Segment Open
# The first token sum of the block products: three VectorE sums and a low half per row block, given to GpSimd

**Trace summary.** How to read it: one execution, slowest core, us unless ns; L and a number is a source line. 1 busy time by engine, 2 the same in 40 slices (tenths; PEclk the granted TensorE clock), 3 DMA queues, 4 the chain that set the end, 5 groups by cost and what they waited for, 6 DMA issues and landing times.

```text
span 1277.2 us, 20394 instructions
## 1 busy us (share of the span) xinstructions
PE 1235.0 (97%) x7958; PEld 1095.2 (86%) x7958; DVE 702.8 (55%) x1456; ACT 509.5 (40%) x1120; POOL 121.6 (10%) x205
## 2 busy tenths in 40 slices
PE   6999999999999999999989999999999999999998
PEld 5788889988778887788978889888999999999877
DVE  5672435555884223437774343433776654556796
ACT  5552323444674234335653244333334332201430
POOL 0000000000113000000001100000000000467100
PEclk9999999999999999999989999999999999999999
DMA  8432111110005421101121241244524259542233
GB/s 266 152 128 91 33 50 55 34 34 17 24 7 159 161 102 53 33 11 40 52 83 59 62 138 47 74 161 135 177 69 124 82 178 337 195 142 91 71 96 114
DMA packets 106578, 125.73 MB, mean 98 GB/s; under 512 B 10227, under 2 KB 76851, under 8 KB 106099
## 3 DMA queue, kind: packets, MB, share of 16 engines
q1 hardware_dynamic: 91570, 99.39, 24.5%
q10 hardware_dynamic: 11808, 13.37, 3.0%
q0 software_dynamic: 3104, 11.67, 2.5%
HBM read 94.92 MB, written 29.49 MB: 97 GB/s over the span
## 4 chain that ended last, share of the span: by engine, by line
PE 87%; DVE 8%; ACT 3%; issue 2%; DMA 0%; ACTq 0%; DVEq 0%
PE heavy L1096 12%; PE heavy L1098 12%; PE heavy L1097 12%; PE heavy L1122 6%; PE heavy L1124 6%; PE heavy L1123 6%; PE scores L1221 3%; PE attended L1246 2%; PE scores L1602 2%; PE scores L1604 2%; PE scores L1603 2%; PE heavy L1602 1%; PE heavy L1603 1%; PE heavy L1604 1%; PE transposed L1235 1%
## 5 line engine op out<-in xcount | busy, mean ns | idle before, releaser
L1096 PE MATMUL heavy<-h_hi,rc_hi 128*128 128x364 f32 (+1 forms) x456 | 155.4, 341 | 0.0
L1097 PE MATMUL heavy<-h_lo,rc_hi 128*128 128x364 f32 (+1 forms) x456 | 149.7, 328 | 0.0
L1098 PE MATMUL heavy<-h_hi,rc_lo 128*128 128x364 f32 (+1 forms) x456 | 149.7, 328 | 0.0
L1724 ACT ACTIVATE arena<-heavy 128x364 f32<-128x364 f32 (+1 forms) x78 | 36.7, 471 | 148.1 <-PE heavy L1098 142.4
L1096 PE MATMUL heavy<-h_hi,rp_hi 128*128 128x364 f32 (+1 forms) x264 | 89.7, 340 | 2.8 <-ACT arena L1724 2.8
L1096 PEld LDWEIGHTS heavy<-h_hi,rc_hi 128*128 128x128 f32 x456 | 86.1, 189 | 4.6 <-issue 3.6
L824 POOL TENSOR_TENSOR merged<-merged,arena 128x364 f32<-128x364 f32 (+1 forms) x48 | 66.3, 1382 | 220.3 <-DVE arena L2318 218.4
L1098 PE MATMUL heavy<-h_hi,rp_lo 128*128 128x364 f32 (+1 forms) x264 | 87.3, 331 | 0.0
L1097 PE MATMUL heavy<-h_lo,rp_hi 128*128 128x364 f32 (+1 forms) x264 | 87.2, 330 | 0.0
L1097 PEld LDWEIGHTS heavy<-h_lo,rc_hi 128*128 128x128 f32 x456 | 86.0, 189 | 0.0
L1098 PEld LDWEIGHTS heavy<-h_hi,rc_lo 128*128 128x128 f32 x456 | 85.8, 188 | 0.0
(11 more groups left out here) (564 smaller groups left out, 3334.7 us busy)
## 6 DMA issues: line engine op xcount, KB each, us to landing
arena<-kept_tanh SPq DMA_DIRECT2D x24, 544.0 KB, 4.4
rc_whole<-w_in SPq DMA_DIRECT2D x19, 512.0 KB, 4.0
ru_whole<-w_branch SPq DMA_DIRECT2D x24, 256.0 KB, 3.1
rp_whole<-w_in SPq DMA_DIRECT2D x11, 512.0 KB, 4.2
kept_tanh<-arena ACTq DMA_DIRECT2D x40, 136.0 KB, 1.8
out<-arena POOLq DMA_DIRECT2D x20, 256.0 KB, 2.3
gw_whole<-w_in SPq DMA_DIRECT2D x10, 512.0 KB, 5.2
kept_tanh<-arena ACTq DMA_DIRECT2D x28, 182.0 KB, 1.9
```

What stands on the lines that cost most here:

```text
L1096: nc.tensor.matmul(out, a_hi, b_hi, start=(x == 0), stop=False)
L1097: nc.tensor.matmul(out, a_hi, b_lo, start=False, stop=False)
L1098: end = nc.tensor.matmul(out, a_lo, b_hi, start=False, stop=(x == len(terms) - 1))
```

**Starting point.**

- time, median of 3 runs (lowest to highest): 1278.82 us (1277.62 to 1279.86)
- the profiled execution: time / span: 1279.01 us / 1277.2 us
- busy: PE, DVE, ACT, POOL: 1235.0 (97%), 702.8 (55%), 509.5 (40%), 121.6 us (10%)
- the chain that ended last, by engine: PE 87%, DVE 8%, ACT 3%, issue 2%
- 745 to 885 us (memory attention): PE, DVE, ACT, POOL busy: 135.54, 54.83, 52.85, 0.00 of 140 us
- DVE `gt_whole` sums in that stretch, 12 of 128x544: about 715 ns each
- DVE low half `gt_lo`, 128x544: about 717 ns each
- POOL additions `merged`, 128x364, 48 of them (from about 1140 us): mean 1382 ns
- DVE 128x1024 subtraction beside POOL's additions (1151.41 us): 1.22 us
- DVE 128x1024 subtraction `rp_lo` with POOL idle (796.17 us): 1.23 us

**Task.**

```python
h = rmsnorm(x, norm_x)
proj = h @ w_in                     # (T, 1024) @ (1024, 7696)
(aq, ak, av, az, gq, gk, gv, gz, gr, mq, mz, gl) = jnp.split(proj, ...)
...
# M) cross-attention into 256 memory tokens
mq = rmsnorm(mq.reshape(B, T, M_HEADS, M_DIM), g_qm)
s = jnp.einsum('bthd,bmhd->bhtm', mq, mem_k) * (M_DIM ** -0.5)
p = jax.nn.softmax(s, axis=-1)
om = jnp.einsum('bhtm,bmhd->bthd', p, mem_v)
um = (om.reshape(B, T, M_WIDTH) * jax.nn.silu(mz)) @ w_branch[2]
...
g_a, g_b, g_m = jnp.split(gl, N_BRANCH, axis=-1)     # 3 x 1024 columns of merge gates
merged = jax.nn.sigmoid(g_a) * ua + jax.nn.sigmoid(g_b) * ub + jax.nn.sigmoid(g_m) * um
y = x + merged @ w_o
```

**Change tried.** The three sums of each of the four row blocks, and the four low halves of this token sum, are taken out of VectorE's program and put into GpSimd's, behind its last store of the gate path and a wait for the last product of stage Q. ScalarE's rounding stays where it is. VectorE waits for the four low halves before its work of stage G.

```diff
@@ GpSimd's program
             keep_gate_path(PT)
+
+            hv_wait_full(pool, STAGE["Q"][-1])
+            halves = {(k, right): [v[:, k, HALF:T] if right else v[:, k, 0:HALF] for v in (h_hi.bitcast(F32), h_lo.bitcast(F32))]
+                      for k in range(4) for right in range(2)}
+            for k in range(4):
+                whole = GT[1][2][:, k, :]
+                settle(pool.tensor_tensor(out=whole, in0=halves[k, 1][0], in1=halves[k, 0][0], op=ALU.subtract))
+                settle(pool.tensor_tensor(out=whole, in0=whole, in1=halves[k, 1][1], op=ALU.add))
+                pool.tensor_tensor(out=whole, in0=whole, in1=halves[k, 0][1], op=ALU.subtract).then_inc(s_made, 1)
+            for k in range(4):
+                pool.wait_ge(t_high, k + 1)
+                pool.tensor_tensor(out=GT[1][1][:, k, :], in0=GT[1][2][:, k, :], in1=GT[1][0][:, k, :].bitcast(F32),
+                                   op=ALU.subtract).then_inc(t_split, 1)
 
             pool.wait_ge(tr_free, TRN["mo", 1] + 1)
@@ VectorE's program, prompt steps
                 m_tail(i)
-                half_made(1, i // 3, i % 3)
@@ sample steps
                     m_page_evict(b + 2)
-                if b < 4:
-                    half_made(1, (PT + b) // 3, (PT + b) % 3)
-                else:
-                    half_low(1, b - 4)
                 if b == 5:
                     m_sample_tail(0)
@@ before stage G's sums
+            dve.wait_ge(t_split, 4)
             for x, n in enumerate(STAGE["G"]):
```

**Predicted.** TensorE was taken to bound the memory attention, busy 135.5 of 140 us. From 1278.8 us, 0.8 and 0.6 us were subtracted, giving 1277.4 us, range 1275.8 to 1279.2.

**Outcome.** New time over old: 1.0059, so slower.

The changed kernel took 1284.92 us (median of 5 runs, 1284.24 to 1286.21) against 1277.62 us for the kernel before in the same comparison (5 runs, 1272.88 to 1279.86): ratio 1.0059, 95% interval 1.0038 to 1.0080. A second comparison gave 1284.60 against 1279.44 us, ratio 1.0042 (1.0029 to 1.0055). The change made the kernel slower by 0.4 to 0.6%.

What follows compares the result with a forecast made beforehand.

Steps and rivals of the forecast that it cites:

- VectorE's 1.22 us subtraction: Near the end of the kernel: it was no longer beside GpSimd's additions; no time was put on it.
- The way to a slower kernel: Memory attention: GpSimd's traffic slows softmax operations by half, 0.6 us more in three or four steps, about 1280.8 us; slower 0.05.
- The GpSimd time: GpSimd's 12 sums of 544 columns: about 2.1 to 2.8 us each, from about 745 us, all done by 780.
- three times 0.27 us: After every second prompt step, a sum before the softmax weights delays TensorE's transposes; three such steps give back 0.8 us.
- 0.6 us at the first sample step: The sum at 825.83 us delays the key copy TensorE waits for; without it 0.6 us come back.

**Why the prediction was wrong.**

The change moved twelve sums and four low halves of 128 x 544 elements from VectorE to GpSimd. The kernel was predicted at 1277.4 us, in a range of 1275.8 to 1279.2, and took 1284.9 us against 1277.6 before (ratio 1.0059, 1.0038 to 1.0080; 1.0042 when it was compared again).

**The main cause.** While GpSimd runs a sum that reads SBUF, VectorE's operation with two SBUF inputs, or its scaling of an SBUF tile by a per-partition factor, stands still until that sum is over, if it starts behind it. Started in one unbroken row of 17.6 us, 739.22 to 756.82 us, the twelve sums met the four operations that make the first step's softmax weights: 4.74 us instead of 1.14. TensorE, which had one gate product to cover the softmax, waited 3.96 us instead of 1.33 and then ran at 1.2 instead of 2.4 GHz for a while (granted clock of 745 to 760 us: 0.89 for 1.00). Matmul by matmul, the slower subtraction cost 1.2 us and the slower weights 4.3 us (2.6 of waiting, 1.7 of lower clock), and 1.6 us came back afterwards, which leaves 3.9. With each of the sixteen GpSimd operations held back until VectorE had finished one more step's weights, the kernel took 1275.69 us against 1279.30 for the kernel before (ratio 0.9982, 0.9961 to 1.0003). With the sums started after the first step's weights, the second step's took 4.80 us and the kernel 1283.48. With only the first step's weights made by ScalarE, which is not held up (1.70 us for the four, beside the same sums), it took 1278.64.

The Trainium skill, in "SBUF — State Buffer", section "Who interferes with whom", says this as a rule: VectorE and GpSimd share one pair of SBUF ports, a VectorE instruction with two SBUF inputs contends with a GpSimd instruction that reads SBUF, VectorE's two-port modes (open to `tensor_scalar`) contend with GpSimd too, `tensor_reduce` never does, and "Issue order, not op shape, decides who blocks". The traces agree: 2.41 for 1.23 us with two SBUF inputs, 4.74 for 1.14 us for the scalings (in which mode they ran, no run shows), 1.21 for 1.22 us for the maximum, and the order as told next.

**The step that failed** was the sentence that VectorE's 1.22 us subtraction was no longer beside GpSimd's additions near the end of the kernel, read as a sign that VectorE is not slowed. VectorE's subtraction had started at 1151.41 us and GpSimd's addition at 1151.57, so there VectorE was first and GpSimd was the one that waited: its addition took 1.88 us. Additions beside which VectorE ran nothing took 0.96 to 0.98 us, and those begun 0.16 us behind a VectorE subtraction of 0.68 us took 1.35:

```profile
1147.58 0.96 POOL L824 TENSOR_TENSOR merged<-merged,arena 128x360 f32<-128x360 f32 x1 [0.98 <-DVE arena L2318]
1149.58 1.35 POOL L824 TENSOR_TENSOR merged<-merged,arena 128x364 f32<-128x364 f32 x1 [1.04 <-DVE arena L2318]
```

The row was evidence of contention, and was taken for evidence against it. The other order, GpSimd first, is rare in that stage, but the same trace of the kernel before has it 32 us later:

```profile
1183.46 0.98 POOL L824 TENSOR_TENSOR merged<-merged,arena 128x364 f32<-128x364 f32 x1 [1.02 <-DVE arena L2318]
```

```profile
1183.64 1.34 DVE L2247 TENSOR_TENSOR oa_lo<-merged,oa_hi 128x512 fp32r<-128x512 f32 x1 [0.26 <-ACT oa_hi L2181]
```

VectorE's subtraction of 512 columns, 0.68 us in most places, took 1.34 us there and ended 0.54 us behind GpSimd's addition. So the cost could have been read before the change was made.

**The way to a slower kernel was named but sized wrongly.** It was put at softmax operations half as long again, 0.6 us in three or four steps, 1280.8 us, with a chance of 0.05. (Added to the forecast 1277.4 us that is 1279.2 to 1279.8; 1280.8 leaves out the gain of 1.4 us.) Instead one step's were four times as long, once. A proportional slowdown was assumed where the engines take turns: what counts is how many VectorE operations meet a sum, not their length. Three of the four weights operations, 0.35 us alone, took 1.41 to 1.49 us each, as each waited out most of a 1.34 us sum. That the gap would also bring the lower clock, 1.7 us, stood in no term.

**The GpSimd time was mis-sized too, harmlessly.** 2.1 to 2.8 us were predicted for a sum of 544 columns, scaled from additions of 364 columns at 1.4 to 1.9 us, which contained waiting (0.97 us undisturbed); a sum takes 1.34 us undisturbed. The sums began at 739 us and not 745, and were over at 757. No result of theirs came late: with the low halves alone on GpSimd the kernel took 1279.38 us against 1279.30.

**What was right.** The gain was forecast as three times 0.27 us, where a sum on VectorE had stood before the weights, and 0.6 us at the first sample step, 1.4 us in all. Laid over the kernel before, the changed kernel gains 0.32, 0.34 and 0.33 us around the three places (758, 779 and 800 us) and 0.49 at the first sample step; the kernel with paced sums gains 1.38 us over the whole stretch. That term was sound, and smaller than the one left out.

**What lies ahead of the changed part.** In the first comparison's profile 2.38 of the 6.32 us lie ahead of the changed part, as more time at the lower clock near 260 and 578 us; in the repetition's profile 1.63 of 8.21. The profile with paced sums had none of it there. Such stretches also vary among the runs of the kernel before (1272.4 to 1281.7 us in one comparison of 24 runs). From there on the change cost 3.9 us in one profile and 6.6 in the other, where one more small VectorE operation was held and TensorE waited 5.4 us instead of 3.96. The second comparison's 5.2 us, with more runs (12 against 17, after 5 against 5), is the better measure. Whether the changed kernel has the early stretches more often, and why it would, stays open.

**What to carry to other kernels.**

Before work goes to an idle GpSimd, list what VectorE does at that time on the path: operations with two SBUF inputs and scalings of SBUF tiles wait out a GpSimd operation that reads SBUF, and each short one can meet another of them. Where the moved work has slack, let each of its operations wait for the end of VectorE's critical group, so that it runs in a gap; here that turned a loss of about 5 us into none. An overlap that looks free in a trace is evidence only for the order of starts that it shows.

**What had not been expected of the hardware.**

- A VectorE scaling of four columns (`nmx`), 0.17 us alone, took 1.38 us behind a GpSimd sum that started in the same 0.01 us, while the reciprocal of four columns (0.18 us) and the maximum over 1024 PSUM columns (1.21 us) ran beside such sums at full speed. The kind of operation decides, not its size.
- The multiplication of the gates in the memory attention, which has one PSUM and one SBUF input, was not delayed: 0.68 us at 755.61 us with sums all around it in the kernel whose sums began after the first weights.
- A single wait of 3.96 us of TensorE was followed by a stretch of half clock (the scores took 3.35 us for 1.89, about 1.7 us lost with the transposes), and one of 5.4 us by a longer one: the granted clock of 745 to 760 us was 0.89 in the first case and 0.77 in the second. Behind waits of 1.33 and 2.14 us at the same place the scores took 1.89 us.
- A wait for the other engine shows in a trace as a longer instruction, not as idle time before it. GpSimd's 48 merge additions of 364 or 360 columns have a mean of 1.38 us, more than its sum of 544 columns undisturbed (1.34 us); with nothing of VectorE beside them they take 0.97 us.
Segment Closed
§ **TASK TO CARRY OUT**
The string "kind" appears in how many lines above? Answer with the number only.

§ **RESULT OF THE TASK**
2